▶ [Instructions for the task]: Copy word for word, please, the lines of the entries below running from the one containing "counted in 16s." to the one containing "at 16(c-1), and", both ends included.

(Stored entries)
-- Opening Marker --
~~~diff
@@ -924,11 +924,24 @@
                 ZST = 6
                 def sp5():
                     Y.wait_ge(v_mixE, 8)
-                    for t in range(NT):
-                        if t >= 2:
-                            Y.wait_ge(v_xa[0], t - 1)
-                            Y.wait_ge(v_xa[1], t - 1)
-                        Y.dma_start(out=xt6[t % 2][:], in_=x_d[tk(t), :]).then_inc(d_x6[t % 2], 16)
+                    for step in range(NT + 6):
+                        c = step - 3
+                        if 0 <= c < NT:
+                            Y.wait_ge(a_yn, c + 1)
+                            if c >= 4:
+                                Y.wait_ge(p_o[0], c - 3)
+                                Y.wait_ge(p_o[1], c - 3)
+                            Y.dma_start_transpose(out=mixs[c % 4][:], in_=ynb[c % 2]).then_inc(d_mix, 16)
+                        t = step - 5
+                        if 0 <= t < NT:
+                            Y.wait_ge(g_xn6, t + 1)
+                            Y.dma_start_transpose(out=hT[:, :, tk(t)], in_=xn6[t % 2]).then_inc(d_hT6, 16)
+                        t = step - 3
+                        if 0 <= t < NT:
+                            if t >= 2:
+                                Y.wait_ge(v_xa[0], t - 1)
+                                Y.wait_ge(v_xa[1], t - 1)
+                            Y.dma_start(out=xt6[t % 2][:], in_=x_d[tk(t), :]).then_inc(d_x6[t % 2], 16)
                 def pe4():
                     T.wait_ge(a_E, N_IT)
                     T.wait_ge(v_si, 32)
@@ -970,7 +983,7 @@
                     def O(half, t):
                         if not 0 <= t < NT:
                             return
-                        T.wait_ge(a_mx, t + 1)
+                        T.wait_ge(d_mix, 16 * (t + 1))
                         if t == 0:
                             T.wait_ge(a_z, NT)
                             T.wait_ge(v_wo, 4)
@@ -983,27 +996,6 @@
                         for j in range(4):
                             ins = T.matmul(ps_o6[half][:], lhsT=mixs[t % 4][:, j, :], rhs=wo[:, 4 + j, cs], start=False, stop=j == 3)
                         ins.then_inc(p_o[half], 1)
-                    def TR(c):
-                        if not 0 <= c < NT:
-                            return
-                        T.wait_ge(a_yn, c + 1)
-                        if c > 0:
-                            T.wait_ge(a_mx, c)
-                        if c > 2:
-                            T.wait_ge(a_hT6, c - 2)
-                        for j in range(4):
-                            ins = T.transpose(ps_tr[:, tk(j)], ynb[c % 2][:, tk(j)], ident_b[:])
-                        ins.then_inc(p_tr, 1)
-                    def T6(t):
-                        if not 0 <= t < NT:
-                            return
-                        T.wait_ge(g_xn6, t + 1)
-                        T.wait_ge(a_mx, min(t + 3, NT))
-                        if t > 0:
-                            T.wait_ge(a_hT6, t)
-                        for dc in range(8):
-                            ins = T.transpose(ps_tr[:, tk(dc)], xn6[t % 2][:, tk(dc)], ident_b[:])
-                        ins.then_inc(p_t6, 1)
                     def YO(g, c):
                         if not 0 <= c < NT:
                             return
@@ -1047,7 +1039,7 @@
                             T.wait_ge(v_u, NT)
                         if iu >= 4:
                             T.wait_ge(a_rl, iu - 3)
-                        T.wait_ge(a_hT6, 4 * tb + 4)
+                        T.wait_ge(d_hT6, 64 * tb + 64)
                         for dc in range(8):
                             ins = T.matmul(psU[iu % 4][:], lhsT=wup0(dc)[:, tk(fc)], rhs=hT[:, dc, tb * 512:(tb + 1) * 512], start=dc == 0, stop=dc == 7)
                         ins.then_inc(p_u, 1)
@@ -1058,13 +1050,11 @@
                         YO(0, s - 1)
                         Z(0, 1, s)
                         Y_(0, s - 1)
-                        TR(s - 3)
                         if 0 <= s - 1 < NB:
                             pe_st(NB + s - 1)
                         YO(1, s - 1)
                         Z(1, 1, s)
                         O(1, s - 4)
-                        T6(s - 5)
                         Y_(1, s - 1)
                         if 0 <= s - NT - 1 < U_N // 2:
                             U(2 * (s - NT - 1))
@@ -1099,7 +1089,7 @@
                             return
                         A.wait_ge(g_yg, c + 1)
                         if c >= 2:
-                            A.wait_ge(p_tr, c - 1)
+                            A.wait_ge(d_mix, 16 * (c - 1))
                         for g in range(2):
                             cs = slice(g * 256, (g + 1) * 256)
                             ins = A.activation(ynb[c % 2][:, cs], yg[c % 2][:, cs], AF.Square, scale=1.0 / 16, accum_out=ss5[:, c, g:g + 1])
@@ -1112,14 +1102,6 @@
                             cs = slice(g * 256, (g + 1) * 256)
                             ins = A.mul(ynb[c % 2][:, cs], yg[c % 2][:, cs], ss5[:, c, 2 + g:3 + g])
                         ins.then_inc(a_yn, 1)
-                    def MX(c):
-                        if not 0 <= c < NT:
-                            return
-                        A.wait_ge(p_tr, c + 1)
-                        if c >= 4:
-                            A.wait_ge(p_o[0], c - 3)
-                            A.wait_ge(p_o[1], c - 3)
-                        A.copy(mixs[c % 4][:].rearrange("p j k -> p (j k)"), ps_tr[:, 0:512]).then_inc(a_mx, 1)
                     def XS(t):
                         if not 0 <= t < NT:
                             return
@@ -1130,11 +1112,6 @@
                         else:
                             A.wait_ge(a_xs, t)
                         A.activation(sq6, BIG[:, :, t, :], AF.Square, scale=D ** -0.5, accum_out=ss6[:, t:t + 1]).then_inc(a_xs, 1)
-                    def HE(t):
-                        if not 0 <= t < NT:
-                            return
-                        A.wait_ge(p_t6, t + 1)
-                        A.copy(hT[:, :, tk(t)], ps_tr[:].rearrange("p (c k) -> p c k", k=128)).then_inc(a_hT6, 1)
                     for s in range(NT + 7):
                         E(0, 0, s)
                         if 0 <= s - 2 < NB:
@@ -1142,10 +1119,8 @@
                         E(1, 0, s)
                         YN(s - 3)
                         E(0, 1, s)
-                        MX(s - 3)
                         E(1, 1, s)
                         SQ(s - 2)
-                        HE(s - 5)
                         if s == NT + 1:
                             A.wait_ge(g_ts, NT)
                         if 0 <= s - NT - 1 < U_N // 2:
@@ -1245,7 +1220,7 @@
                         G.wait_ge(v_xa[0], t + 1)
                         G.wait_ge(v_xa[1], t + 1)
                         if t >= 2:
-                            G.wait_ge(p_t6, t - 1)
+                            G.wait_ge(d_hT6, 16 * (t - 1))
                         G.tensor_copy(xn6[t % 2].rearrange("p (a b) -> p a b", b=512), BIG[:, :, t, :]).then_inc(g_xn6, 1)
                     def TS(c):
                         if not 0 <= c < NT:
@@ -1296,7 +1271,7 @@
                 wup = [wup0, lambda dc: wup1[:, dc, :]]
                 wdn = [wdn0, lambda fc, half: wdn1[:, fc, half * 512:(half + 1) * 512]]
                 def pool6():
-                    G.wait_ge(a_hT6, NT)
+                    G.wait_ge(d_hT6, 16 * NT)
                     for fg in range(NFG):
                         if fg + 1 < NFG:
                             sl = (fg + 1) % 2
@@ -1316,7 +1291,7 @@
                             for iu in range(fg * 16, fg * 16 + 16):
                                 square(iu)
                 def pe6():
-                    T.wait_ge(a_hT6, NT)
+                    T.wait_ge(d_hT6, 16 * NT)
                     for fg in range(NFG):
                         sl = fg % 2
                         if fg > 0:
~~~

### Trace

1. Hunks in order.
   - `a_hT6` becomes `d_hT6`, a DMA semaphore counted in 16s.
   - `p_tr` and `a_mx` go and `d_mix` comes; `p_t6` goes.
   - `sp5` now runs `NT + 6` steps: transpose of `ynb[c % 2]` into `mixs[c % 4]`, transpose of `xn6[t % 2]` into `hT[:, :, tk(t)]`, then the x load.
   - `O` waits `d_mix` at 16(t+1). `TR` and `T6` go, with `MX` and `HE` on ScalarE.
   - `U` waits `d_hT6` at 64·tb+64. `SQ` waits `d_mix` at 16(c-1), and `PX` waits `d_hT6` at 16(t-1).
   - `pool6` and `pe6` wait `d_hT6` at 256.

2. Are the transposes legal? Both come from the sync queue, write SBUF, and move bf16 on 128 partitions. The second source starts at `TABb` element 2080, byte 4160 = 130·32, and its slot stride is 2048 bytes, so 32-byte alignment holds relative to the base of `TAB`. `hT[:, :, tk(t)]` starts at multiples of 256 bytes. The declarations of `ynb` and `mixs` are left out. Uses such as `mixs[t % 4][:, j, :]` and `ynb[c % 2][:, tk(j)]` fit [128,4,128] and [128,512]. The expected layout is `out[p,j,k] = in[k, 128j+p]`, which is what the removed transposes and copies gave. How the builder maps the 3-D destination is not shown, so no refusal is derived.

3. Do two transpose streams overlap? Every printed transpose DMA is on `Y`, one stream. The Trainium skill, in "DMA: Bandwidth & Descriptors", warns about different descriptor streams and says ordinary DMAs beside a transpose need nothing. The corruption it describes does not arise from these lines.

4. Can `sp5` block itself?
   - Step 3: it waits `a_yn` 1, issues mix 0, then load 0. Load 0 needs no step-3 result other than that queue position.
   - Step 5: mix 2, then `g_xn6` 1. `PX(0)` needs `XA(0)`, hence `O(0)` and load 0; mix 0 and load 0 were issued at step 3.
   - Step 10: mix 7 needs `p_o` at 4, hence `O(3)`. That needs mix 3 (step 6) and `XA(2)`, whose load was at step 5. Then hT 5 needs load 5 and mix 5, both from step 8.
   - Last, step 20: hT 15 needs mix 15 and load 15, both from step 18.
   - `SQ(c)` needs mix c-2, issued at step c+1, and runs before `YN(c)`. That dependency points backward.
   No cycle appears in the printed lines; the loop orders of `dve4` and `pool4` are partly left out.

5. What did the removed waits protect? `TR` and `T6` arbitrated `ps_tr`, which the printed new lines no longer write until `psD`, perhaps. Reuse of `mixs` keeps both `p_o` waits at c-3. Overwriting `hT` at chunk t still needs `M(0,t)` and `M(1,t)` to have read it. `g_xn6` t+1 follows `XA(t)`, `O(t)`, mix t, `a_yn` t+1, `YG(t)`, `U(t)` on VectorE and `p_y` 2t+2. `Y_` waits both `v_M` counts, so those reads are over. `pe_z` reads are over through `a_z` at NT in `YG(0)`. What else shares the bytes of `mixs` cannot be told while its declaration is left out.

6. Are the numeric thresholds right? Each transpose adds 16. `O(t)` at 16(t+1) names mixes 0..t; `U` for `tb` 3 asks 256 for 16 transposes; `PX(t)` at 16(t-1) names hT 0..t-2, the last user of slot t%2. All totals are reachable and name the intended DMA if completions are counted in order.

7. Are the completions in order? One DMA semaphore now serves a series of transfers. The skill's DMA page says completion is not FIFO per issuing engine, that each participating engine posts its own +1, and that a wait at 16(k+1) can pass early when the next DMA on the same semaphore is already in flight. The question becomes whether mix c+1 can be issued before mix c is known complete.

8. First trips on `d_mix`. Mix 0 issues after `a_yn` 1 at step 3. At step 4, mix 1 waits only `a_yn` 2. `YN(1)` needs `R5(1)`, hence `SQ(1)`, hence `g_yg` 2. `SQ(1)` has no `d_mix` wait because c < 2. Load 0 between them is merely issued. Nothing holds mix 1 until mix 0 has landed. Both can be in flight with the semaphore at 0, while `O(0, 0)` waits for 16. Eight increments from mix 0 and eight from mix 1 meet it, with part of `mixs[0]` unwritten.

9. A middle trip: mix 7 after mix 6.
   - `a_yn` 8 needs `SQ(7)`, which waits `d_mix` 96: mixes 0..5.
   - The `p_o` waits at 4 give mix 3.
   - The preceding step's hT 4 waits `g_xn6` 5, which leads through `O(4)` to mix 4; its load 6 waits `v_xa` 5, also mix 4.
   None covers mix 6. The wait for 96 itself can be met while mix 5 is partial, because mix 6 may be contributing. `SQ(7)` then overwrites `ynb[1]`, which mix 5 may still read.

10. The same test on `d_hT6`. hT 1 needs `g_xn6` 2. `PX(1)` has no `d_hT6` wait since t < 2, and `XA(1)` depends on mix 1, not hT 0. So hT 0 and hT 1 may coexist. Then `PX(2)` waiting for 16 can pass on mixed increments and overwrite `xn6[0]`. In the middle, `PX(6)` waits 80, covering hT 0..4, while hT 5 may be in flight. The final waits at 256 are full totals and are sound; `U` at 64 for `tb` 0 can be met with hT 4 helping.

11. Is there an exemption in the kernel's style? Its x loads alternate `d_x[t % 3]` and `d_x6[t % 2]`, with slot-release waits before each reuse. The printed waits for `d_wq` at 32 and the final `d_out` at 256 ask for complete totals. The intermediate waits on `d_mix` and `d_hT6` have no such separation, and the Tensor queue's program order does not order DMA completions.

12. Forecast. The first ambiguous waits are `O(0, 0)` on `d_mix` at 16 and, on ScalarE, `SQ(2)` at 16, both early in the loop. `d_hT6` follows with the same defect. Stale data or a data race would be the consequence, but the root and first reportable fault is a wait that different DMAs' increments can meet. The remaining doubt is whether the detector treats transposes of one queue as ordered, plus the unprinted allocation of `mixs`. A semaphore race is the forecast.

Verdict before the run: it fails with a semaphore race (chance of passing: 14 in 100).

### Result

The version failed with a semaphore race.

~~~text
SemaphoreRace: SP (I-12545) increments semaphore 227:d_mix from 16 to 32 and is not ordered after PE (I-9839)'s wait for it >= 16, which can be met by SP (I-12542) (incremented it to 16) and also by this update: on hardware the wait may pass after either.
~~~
-- Closing Marker --
▶ [Task response]:
   - `a_hT6` becomes `d_hT6`, a DMA semaphore counted in 16s.
   - `p_tr` and `a_mx` go and `d_mix` comes; `p_t6` goes.
   - `sp5` now runs `NT + 6` steps: transpose of `ynb[c % 2]` into `mixs[c % 4]`, transpose of `xn6[t % 2]` into `hT[:, :, tk(t)]`, then the x load.
   - `O` waits `d_mix` at 16(t+1). `TR` and `T6` go, with `MX` and `HE` on ScalarE.
   - `U` waits `d_hT6` at 64·tb+64. `SQ` waits `d_mix` at 16(c-1), and `PX` waits `d_hT6` at 16(t-1).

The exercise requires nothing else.